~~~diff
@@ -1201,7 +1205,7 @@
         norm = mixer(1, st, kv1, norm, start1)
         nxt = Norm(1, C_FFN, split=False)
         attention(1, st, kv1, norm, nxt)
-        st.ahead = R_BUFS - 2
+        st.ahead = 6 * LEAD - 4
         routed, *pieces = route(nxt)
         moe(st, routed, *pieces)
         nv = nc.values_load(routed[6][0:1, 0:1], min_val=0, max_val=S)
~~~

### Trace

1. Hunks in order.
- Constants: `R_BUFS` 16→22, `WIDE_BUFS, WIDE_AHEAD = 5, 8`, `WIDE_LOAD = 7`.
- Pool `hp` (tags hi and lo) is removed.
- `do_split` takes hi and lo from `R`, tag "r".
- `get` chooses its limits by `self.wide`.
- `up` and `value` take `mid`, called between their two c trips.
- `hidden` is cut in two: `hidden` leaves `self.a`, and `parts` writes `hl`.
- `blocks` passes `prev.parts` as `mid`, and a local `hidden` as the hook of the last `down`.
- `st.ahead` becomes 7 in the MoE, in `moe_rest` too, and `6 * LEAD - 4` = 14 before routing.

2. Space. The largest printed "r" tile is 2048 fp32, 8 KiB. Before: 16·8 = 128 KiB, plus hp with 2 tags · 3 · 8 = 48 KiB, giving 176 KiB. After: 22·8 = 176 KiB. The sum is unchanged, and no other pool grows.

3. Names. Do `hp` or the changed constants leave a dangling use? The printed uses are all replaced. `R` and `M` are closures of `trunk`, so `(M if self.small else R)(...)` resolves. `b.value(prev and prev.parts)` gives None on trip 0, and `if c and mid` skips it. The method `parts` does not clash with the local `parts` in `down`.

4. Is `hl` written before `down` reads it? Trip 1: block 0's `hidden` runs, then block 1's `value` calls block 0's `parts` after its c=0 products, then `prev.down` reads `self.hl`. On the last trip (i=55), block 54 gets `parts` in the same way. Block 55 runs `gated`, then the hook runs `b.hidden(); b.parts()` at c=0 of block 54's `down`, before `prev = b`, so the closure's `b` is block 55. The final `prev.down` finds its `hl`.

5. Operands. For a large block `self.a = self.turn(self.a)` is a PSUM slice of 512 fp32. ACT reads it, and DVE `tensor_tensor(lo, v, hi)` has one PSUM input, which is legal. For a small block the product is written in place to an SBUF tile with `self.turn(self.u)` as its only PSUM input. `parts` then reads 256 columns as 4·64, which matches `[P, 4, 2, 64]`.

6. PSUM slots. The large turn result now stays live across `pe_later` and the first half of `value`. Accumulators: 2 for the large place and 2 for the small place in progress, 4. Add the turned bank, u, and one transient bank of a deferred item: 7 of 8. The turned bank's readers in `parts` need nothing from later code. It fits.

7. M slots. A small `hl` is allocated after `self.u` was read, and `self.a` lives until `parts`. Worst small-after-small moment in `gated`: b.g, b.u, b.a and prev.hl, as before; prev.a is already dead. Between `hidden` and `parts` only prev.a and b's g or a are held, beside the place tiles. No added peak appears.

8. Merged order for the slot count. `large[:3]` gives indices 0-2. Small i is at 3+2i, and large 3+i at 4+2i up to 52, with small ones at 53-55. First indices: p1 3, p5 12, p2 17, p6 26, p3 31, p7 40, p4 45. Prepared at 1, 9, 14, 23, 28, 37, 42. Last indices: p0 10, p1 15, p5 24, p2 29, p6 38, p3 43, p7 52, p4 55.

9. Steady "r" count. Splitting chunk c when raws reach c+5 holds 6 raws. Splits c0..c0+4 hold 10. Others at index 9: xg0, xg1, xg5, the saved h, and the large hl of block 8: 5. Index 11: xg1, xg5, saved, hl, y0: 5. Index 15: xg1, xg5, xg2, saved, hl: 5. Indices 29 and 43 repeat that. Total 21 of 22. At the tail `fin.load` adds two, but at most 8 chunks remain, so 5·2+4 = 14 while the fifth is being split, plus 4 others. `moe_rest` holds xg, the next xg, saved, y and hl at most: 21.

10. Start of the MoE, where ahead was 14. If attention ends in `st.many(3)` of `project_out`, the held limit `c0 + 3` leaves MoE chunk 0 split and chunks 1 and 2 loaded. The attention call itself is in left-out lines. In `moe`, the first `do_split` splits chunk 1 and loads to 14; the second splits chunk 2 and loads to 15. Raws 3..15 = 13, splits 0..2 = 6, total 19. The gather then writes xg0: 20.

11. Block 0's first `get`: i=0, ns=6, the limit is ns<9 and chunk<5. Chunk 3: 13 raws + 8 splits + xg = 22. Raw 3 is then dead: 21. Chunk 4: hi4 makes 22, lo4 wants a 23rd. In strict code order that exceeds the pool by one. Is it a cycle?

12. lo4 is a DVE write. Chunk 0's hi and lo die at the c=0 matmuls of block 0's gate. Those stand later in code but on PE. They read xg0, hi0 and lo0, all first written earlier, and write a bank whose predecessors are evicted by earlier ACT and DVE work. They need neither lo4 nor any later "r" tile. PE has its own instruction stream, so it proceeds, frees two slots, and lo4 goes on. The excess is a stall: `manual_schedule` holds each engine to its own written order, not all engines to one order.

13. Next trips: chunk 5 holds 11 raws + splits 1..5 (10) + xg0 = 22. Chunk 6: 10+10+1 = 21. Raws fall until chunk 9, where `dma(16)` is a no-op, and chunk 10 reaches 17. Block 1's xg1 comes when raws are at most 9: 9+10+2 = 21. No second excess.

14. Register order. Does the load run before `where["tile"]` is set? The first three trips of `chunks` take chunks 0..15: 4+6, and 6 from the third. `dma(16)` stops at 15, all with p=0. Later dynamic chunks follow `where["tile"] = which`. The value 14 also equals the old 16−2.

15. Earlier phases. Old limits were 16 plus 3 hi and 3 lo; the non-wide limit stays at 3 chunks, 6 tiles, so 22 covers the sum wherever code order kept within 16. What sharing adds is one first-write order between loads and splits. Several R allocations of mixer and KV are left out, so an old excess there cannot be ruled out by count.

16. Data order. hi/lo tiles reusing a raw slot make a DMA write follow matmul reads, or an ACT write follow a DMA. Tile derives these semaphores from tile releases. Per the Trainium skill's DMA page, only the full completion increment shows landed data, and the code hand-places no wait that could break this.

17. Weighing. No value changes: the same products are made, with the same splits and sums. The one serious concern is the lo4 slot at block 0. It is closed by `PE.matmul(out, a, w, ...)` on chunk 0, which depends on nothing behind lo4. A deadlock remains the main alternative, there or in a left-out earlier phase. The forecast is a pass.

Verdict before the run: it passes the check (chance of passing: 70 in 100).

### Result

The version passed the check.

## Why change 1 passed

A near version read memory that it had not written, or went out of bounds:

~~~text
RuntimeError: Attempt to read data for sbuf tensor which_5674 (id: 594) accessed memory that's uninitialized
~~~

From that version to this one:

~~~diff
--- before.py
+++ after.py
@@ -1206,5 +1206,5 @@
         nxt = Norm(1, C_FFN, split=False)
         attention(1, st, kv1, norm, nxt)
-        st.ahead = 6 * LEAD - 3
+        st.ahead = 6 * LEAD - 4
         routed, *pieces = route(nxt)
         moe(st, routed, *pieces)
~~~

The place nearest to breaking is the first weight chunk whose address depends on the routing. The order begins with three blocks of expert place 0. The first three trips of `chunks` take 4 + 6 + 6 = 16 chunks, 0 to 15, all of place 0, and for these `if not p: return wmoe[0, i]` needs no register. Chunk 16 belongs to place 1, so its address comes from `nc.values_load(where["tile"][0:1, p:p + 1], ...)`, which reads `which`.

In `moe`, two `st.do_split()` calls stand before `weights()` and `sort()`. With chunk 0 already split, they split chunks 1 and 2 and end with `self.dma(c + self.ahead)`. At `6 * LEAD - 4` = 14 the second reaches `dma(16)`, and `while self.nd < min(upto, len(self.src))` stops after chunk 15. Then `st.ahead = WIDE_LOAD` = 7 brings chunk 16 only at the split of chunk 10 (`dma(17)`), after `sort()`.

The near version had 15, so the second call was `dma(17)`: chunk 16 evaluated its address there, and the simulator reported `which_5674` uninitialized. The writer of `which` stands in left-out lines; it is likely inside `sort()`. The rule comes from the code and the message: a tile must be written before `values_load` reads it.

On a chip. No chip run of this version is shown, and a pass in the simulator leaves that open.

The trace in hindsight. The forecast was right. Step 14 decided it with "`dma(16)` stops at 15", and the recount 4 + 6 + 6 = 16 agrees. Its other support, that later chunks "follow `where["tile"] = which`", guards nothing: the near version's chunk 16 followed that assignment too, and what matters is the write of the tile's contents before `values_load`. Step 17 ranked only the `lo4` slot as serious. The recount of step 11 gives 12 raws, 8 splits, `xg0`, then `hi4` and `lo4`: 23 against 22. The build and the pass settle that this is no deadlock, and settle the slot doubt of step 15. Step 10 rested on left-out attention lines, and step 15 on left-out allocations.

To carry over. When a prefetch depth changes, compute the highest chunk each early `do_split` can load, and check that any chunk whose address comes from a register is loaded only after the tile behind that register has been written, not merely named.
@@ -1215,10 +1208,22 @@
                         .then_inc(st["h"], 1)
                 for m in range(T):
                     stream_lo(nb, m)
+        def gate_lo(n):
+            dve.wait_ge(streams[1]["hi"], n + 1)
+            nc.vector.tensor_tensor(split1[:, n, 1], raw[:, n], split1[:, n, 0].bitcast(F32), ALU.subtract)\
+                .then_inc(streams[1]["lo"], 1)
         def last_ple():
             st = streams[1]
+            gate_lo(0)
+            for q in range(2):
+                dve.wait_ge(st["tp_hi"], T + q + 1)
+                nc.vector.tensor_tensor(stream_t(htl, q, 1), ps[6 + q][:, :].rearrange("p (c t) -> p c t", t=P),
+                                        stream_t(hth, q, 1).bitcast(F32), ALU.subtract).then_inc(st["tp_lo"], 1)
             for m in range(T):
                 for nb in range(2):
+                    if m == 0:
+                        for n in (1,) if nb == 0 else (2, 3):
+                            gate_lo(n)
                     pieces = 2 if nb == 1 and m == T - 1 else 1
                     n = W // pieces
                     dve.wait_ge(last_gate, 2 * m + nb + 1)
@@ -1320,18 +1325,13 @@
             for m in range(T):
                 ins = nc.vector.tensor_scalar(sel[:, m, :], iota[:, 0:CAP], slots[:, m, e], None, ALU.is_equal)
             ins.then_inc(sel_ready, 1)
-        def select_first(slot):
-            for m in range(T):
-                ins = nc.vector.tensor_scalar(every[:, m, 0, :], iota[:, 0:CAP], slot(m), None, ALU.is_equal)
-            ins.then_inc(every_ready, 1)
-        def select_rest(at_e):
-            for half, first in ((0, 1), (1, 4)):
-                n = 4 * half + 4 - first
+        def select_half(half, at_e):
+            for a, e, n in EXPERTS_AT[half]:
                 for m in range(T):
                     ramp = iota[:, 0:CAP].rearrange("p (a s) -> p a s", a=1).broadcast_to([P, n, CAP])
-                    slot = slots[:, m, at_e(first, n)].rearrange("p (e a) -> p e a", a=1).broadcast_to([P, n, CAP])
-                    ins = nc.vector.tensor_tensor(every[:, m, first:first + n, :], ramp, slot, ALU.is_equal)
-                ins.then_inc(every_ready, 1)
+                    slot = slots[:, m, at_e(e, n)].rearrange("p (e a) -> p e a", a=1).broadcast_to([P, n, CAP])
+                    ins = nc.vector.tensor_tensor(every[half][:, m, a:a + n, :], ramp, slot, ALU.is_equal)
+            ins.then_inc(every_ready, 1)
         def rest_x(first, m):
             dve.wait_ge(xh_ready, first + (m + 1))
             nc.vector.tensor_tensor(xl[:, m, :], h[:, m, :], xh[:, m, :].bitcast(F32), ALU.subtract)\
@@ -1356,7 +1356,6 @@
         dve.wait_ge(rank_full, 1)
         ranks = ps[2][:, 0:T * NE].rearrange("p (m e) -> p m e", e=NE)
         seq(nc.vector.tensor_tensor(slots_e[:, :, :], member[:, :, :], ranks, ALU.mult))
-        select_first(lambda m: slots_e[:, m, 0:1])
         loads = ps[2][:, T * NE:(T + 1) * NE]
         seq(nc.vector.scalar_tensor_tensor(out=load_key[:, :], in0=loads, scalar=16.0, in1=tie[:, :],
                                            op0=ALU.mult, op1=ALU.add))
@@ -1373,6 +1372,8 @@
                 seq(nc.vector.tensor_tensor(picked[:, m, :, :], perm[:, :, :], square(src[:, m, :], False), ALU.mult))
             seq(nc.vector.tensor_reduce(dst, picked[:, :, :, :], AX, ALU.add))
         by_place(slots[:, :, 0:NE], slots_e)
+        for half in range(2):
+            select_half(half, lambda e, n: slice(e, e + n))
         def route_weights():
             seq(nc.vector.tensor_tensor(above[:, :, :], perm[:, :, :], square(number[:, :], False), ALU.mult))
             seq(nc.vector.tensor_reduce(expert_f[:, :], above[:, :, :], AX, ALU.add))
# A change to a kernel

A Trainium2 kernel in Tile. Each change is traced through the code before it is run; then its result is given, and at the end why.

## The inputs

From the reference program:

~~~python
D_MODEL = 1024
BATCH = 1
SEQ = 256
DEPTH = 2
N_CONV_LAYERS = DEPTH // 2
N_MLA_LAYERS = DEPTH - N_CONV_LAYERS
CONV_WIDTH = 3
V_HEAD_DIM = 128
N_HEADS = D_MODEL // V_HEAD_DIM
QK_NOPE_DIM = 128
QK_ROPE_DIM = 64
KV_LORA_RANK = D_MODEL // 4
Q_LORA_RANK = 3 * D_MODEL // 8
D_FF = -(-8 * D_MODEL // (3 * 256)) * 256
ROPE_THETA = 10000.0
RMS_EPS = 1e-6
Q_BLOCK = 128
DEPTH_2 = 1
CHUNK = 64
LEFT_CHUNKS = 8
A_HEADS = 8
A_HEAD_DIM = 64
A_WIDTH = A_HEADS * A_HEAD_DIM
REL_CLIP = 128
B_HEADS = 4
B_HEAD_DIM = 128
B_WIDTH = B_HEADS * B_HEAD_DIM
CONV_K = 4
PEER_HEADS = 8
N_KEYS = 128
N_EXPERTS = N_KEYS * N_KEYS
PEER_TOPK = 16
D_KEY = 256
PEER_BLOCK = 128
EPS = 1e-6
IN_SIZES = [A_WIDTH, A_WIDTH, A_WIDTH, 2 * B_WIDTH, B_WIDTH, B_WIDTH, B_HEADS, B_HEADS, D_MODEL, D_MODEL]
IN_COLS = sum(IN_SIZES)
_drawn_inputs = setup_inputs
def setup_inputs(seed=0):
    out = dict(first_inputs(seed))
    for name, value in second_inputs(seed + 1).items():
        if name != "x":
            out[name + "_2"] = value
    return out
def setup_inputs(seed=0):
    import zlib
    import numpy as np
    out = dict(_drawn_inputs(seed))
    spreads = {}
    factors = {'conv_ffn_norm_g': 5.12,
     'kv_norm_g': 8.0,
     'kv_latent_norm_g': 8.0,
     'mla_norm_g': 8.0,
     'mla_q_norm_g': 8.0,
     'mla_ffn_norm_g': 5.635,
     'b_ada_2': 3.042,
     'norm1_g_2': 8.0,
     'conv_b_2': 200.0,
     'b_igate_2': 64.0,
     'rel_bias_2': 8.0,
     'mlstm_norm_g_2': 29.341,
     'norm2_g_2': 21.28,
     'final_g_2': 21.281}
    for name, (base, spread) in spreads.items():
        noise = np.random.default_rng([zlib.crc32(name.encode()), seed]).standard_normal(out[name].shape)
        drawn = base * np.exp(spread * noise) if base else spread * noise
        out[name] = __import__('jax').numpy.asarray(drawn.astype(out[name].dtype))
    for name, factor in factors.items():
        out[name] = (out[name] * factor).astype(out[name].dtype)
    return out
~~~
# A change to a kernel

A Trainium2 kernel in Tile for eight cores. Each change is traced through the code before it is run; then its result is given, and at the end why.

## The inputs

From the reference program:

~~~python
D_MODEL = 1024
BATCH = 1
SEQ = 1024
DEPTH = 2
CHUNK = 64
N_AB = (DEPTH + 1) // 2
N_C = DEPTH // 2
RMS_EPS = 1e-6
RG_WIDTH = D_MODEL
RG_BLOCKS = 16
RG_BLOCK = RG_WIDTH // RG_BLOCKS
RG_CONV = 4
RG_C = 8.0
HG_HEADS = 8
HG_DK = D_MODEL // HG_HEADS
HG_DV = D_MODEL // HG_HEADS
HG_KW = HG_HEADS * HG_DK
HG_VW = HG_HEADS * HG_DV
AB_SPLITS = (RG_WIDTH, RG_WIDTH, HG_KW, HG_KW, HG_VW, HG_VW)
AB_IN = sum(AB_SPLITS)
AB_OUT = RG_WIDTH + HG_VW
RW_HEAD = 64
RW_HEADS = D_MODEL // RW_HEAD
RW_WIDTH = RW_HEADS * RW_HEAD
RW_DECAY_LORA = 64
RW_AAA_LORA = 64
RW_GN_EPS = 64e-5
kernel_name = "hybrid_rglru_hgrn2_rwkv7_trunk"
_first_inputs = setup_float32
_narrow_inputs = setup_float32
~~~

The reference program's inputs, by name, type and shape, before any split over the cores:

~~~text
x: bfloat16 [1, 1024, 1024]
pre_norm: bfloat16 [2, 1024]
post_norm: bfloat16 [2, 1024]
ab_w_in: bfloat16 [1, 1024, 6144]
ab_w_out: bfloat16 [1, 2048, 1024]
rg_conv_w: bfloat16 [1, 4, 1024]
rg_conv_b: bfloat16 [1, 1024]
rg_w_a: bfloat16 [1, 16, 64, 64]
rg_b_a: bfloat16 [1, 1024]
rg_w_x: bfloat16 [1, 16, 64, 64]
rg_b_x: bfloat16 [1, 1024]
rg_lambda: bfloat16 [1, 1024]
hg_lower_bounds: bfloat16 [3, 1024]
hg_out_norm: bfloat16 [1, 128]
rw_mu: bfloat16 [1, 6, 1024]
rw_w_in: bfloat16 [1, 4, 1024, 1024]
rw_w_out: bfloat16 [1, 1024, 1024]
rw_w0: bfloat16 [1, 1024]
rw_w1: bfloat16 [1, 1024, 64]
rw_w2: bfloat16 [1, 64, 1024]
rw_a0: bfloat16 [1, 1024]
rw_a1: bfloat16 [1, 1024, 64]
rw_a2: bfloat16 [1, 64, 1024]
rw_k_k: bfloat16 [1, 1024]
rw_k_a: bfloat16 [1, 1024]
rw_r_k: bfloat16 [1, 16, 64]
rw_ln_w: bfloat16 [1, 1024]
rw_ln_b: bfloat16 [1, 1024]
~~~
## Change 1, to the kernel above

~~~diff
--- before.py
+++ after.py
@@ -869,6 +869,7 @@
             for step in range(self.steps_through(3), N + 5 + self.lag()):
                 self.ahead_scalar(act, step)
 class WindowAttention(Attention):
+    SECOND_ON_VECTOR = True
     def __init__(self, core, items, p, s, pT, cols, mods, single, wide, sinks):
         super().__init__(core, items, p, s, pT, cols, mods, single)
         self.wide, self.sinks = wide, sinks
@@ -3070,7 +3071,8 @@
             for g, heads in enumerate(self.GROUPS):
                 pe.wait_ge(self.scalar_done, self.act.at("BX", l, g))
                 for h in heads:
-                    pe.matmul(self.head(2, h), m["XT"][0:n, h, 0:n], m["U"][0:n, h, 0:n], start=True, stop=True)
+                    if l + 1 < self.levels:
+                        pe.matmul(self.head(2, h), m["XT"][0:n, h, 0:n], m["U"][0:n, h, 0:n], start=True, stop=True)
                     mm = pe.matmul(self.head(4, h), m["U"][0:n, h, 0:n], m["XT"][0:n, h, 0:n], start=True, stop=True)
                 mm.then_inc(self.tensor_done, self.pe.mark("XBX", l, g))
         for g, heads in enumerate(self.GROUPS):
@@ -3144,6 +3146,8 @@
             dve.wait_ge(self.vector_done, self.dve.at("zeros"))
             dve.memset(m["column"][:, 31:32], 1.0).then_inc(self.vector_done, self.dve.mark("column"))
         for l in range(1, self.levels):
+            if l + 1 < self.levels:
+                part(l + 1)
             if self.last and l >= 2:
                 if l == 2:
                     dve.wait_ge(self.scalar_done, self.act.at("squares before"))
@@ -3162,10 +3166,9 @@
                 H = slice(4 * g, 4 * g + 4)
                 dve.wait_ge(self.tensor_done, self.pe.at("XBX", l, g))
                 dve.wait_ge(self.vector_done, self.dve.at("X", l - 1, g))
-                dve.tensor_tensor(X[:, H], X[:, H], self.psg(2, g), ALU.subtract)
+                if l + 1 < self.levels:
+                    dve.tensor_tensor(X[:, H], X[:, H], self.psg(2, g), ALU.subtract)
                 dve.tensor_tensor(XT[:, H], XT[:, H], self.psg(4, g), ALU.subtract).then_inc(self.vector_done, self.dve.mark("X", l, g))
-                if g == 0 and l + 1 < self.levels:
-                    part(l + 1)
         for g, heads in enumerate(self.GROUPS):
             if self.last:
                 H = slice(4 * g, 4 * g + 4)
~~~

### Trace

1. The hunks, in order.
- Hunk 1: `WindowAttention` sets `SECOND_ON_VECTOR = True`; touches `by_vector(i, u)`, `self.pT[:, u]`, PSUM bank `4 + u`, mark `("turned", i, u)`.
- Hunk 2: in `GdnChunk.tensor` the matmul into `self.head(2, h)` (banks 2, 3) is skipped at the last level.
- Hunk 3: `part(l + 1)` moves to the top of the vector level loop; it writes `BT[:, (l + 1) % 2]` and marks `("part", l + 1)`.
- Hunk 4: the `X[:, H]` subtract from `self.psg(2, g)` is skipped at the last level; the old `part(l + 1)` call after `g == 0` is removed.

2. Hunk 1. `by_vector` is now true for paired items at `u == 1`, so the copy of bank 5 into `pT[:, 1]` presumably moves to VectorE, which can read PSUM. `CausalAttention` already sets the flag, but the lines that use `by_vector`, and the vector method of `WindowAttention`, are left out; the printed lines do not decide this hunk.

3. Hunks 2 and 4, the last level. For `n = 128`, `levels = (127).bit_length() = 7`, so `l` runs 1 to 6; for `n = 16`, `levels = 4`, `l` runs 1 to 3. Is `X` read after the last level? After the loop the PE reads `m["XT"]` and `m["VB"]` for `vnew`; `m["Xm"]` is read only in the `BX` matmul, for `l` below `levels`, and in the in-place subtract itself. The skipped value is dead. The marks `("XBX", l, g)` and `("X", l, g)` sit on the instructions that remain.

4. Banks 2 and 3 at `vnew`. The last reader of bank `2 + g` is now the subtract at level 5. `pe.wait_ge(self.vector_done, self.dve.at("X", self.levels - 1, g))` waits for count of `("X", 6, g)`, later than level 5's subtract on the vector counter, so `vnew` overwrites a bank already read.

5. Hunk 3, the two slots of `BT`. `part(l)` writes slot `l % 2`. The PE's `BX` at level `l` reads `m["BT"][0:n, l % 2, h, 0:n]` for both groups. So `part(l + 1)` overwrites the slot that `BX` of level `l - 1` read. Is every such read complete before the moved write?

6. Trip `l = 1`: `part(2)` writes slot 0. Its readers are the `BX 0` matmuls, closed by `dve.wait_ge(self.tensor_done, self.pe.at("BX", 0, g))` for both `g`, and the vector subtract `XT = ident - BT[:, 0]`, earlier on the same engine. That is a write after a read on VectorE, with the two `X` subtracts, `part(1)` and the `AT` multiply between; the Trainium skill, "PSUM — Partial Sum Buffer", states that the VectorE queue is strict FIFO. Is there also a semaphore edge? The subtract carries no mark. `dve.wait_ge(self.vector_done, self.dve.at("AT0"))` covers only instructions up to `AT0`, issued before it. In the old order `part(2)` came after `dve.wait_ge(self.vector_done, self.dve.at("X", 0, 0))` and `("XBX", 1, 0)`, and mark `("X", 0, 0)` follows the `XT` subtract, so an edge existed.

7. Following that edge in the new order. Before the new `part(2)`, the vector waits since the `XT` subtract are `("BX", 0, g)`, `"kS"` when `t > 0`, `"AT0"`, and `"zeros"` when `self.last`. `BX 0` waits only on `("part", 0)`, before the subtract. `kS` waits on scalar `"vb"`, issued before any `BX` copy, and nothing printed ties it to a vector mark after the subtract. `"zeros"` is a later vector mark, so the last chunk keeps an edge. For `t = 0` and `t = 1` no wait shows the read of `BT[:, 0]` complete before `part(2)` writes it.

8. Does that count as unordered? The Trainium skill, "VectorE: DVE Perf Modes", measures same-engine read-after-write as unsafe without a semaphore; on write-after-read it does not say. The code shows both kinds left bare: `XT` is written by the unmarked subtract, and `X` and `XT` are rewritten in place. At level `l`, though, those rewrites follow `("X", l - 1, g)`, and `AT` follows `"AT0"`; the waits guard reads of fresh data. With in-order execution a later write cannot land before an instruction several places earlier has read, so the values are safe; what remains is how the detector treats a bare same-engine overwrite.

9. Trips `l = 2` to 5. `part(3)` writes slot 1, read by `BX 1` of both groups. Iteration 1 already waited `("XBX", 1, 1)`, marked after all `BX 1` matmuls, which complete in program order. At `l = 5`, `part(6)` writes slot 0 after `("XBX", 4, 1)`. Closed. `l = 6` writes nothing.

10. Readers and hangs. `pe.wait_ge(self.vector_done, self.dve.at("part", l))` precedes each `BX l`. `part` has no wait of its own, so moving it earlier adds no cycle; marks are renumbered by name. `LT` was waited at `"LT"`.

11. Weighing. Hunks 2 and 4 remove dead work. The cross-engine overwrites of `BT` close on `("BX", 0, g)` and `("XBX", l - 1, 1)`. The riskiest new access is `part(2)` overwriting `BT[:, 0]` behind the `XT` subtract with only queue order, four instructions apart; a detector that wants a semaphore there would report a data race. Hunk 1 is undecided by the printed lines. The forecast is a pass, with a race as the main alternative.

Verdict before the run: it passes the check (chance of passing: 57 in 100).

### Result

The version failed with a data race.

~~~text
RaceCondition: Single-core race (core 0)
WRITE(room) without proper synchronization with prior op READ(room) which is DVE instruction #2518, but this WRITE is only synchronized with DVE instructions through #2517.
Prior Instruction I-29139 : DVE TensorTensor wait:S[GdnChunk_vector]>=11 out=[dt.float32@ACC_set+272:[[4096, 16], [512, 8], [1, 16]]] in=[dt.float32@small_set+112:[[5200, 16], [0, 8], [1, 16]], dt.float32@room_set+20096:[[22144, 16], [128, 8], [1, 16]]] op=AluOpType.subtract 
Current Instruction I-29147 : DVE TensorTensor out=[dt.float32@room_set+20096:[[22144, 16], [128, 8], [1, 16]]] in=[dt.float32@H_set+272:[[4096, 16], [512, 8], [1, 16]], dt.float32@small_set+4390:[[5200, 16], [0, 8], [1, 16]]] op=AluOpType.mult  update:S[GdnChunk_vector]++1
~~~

• PROMPT
Every line above from the line with "two c trips." to the line with "14 before routing." is wanted, ends included; write them out exactly and add no other line.

• EXPECTED ANSWER
- `up` and `value` take `mid`, called between their two c trips.
- `hidden` is cut in two: `hidden` leaves `self.a`, and `parts` writes `hl`.
- `blocks` passes `prev.parts` as `mid`, and a local `hidden` as the hook of the last `down`.
- `st.ahead` becomes 7 in the MoE, in `moe_rest` too, and `6 * LEAD - 4` = 14 before routing.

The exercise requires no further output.